TASK GOAL - Find every line below that contains the word "removed" and copy it out.

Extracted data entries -
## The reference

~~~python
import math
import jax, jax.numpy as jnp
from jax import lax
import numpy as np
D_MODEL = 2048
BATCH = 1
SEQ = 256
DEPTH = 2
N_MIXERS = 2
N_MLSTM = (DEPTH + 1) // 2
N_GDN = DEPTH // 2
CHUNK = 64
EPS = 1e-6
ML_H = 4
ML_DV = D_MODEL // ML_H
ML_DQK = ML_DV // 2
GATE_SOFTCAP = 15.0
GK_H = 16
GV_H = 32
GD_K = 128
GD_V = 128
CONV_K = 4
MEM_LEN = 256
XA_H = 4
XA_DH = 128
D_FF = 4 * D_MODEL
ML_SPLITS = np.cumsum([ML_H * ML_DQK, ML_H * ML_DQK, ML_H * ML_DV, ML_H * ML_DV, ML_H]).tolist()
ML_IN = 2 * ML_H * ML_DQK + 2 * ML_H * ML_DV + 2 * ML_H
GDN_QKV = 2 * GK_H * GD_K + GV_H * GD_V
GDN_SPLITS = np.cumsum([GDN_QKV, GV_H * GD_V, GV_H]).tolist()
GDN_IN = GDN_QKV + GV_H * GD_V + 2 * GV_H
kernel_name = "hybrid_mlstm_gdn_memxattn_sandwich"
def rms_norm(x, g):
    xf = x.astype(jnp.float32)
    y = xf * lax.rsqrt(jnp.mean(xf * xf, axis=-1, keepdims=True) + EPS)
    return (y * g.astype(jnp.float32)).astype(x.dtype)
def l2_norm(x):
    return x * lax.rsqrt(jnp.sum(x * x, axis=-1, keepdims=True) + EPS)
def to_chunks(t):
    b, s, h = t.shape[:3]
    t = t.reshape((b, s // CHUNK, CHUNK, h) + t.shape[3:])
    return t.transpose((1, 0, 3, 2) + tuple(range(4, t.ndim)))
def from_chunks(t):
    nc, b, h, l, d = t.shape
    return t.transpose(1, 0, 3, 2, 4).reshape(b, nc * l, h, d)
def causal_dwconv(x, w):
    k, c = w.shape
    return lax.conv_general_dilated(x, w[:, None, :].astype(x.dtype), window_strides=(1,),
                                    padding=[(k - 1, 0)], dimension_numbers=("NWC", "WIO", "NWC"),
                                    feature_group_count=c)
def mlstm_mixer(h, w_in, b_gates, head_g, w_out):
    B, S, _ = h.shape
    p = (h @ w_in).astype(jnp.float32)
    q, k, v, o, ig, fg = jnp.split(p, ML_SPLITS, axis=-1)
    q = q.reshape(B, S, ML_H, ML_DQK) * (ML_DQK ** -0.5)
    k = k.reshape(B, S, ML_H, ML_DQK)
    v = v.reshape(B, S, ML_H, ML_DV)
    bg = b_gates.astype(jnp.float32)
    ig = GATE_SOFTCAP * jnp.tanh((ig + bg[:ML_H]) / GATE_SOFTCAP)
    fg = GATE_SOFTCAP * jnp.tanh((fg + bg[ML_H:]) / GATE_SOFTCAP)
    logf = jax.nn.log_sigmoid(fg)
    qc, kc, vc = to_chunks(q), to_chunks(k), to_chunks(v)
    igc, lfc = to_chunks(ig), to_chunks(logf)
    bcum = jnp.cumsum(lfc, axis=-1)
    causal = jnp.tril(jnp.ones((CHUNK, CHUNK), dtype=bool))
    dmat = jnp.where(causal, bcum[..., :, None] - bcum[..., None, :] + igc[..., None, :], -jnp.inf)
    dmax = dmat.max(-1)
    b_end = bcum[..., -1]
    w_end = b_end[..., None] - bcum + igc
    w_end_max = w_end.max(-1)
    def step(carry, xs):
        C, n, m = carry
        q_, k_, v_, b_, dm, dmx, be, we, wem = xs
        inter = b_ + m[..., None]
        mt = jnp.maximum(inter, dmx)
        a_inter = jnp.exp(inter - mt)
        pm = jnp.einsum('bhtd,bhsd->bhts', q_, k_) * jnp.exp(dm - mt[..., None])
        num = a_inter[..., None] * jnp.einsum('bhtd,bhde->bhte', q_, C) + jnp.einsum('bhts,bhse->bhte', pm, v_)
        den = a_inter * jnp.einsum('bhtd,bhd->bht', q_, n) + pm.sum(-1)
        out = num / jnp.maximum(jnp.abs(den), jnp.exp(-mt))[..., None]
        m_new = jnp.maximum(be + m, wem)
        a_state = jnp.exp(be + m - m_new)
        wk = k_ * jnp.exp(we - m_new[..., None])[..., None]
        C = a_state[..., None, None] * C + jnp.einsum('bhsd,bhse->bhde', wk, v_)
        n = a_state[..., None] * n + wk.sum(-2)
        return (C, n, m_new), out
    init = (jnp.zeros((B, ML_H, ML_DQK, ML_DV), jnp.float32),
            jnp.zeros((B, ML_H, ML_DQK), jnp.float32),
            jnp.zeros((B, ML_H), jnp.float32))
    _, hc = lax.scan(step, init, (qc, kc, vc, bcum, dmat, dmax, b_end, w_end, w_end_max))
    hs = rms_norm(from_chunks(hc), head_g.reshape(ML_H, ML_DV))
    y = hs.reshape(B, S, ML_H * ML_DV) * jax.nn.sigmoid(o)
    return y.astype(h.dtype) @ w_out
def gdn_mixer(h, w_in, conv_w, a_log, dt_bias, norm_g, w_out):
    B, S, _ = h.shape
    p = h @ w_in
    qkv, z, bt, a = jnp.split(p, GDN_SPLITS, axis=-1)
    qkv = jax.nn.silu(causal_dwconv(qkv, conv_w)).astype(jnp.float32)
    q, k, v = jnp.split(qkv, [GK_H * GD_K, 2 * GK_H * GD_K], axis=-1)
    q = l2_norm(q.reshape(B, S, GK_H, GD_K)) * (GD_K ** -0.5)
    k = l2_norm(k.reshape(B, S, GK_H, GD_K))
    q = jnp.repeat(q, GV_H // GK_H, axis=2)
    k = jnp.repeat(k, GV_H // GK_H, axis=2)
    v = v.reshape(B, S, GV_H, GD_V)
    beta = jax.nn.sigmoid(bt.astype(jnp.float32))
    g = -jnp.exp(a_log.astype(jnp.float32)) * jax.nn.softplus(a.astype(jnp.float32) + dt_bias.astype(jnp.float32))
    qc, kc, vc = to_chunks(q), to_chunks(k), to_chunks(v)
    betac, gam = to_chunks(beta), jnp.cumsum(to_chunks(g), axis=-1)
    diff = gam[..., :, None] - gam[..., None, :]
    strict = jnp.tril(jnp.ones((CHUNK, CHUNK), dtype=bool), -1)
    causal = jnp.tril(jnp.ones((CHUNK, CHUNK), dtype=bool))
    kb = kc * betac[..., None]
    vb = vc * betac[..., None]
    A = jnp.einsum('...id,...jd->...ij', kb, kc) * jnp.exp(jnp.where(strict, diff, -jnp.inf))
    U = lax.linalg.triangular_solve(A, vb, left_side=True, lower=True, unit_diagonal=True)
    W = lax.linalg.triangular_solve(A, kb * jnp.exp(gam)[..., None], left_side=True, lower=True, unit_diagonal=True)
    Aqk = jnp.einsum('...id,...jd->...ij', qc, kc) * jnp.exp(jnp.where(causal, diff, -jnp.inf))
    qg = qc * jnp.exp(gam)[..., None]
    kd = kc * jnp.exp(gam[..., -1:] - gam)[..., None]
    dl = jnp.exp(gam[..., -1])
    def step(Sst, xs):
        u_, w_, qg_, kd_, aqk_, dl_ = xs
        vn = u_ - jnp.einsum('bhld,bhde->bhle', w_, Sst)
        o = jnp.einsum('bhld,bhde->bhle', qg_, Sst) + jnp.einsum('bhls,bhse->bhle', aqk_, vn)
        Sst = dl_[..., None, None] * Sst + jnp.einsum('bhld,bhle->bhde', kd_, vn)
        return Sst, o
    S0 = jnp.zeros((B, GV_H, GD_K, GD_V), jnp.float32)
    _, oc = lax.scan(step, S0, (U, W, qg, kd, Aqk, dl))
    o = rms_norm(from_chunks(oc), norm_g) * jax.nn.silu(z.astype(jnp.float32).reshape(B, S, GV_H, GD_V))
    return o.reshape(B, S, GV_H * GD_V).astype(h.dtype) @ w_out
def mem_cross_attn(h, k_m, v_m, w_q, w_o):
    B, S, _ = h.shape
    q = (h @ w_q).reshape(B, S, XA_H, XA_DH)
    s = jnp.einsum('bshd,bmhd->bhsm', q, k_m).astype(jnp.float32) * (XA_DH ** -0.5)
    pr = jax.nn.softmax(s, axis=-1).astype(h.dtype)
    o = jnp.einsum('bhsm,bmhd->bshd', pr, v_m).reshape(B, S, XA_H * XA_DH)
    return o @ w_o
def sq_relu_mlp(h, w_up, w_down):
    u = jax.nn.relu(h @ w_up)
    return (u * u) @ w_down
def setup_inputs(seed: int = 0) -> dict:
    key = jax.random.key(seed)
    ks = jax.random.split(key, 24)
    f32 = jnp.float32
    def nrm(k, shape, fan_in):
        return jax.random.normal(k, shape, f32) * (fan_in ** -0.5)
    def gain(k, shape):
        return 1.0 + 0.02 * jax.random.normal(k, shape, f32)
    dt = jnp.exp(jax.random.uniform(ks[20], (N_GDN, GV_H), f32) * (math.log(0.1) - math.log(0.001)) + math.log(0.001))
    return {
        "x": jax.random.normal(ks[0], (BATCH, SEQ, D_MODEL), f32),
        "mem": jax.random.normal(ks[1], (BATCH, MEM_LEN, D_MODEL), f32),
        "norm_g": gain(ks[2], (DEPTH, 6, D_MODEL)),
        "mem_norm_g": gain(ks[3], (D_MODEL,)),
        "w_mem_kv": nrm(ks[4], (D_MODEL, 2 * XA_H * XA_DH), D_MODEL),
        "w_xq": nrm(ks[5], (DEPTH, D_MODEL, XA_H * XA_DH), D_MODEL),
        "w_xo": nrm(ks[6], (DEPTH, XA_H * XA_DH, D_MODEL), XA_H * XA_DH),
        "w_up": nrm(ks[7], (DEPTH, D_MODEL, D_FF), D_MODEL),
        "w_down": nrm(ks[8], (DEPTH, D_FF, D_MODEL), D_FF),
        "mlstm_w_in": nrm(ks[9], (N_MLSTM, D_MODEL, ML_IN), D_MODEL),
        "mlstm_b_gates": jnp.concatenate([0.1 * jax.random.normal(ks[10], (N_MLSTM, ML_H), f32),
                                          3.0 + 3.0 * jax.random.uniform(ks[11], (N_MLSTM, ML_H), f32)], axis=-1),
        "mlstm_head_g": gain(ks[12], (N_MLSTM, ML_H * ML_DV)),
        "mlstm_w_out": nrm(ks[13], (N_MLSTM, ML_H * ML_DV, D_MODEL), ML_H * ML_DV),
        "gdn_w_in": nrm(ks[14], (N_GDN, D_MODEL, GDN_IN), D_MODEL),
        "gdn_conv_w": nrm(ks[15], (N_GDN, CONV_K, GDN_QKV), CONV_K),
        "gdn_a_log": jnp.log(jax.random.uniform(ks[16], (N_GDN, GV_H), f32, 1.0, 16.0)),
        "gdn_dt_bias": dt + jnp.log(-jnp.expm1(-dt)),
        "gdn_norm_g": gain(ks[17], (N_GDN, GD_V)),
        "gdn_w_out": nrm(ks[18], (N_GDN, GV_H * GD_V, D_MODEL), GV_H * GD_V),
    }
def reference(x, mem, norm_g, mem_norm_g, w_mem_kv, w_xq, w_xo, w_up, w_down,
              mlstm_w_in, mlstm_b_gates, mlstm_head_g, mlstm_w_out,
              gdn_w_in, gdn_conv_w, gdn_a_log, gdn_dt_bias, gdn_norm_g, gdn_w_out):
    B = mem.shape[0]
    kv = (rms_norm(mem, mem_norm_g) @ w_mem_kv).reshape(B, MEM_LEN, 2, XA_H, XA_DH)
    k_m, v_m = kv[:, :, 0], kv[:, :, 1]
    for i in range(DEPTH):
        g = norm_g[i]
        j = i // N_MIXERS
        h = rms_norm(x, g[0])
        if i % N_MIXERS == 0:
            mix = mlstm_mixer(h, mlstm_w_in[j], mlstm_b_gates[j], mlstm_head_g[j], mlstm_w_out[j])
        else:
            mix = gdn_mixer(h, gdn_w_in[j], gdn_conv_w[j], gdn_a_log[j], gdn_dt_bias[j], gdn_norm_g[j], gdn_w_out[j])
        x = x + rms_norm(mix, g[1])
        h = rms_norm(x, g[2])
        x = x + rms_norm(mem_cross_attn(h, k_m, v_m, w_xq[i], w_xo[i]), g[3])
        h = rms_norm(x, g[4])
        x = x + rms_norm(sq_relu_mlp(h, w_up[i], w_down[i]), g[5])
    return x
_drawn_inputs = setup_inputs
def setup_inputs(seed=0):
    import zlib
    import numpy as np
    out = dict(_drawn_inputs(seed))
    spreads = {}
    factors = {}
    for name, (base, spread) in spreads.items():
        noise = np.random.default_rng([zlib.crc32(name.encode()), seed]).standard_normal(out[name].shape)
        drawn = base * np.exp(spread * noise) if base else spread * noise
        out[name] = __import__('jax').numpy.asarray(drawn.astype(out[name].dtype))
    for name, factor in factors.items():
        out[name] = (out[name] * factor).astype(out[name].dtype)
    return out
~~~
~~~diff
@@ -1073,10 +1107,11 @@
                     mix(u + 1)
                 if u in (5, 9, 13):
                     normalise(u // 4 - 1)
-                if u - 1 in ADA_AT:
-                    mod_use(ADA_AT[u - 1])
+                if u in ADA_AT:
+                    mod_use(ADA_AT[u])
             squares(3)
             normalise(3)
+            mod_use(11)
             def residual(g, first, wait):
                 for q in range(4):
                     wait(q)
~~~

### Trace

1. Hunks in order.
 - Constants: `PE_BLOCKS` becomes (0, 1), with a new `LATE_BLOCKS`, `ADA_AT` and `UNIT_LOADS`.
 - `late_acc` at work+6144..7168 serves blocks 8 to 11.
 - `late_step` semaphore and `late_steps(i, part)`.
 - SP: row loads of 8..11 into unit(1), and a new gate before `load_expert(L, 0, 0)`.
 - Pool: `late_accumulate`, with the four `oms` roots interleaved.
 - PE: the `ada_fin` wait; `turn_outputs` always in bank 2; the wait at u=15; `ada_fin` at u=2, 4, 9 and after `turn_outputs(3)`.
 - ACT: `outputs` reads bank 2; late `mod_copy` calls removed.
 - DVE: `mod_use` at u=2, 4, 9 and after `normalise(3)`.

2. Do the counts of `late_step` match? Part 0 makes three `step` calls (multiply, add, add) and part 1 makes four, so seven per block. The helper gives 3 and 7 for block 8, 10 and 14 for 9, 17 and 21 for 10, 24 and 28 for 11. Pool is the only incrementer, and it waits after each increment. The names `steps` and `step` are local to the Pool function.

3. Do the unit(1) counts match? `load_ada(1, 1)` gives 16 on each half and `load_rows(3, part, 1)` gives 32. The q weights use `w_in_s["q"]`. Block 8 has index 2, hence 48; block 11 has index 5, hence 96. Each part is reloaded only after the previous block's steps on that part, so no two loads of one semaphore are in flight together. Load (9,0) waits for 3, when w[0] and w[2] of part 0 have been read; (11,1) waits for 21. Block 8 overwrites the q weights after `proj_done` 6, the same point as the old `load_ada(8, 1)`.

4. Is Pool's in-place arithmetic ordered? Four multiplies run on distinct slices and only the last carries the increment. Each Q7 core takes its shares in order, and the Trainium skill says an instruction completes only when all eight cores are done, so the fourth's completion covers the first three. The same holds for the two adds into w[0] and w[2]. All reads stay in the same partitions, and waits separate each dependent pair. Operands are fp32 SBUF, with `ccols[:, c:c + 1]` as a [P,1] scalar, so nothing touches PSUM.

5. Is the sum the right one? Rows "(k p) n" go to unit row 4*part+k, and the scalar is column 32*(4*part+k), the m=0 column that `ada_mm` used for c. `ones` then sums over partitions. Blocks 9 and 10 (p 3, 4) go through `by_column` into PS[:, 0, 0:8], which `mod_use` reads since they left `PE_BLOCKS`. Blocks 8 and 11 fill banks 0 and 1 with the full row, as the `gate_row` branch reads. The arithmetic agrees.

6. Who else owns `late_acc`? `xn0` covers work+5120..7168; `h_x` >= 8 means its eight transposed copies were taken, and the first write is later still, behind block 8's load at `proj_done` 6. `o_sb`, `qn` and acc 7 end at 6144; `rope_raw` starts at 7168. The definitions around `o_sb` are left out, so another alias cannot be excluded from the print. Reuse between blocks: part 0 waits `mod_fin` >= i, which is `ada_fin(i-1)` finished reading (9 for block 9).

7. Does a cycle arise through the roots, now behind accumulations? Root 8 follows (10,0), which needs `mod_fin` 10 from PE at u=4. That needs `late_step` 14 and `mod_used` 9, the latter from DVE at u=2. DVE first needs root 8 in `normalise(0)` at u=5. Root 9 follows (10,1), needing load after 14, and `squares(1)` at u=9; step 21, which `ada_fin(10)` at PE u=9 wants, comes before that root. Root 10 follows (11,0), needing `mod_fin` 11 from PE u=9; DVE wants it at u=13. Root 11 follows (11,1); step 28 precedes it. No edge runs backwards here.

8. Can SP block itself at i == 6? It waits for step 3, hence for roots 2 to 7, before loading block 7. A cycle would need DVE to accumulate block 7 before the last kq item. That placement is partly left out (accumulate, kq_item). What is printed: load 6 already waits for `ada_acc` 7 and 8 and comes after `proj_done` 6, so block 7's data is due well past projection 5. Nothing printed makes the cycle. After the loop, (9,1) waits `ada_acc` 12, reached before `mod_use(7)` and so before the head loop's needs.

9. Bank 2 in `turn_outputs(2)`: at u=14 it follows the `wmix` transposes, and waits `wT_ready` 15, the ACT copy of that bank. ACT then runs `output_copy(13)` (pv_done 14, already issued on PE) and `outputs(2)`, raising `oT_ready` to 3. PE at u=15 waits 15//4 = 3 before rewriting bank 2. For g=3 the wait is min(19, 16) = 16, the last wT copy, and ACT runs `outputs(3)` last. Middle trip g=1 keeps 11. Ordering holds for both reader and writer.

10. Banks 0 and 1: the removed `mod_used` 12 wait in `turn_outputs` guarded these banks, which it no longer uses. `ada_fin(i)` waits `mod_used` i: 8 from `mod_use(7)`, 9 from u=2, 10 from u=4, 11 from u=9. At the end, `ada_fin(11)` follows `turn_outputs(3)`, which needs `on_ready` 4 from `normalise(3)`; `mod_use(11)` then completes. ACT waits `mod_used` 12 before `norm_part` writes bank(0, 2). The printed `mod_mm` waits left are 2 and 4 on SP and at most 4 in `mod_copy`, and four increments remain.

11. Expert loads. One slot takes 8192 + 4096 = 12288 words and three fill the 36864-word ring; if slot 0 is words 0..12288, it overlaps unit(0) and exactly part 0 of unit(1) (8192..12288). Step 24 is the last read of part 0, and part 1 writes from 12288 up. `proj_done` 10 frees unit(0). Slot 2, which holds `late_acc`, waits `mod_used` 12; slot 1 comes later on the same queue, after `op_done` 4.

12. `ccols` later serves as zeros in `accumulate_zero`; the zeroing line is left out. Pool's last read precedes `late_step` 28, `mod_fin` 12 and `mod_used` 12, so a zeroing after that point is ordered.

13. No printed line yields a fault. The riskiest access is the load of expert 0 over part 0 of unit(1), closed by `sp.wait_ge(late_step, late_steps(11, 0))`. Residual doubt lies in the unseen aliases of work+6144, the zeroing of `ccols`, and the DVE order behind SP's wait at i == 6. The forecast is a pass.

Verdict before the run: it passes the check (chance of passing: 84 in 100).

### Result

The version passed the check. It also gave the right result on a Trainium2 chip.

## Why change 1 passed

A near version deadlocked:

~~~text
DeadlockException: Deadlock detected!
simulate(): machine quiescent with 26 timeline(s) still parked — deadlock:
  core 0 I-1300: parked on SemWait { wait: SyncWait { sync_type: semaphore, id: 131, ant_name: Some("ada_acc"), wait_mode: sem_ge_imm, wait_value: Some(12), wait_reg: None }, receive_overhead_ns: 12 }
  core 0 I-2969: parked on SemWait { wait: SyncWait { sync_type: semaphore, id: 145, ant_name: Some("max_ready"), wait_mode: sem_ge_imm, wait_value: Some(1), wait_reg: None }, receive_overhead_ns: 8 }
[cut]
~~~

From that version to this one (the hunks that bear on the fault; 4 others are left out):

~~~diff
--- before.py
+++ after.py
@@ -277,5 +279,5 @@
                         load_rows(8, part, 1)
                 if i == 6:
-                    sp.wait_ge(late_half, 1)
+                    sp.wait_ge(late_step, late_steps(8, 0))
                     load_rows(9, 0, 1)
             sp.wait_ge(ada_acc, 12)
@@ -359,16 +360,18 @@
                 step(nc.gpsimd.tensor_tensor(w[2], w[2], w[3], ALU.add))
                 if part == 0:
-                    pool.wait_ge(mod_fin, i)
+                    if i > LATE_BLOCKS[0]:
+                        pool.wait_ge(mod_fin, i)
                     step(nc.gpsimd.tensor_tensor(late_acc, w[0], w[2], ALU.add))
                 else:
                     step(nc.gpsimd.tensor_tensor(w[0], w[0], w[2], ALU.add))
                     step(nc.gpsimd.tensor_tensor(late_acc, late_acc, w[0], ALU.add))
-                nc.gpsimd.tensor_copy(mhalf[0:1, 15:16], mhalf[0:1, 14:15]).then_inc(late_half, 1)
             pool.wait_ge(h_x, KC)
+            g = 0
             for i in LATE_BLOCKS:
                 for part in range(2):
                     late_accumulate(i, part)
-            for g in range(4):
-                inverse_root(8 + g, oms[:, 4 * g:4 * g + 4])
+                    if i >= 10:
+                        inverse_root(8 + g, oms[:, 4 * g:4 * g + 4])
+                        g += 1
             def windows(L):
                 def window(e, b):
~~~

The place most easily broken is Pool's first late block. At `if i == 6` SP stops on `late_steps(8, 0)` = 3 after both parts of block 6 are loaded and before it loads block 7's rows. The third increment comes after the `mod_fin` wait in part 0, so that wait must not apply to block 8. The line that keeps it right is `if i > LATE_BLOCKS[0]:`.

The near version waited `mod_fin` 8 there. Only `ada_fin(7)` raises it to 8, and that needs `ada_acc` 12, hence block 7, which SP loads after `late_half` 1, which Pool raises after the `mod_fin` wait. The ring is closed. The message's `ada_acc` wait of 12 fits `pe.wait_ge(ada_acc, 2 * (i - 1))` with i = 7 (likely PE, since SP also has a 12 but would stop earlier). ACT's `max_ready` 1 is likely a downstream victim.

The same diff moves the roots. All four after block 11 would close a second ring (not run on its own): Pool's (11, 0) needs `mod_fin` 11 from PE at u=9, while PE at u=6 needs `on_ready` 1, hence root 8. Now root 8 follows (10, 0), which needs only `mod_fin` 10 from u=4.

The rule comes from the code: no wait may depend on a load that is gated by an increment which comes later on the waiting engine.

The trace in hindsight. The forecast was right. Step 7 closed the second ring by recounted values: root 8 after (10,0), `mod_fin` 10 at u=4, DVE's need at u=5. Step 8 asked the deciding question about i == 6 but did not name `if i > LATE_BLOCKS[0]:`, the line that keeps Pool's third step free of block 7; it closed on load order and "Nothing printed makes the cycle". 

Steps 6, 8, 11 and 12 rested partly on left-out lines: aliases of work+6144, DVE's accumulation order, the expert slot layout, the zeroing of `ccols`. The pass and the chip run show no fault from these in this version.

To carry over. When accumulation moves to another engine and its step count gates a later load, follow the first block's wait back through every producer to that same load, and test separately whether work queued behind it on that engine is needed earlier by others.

RESULT FOR THIS EXERCISE -
 - ACT: `outputs` reads bank 2; late `mod_copy` calls removed.
10. Banks 0 and 1: the removed `mod_used` 12 wait in `turn_outputs` guarded these banks, which it no longer uses. `ada_fin(i)` waits `mod_used` i: 8 from `mod_use(7)`, 9 from u=2, 10 from u=4, 11 from u=9. At the end, `ada_fin(11)` follows `turn_outputs(3)`, which needs `on_ready` 4 from `normalise(3)`; `mod_use(11)` then completes. ACT waits `mod_used` 12 before `norm_part` writes bank(0, 2). The printed `mod_mm` waits left are 2 and 4 on SP and at most 4 in `mod_copy`, and four increments remain.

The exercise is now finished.